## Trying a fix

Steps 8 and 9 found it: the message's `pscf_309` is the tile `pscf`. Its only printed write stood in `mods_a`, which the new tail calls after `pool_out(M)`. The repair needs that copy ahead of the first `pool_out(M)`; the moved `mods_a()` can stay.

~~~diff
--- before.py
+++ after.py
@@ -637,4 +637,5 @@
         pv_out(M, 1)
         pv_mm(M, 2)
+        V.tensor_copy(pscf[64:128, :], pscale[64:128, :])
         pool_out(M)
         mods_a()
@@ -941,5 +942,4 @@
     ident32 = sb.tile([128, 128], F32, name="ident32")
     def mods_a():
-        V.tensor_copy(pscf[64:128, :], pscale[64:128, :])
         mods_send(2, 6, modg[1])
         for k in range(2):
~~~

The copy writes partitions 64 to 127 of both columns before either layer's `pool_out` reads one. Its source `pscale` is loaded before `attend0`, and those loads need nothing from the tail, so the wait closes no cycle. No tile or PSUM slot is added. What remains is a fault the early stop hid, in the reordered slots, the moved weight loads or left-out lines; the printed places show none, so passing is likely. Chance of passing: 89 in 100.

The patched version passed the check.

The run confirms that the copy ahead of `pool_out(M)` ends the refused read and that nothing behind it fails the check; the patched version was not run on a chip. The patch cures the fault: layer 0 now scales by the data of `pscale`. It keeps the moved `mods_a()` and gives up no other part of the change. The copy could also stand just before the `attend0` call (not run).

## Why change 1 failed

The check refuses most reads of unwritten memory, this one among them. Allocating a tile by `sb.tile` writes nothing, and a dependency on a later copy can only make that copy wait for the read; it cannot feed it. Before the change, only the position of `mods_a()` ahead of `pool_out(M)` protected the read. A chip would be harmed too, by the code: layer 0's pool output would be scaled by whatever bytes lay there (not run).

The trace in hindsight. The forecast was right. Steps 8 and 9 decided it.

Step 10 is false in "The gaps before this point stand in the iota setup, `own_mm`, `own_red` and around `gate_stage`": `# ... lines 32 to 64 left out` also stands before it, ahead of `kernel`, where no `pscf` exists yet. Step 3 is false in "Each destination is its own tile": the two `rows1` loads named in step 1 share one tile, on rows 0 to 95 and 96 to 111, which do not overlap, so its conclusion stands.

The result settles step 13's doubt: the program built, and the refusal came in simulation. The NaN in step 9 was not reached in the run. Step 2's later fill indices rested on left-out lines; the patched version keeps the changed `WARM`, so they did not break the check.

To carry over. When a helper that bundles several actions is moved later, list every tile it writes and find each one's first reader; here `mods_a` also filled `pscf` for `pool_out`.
★ ★ ★ ★ ★ ★ ★
Go over the listing above and copy out each line that includes "first".

Steps 8 and 9 found it: the message's `pscf_309` is the tile `pscf`. Its only printed write stood in `mods_a`, which the new tail calls after `pool_out(M)`. The repair needs that copy ahead of the first `pool_out(M)`; the moved `mods_a()` can stay.
To carry over. When a helper that bundles several actions is moved later, list every tile it writes and find each one's first reader; here `mods_a` also filled `pscf` for `pool_out`.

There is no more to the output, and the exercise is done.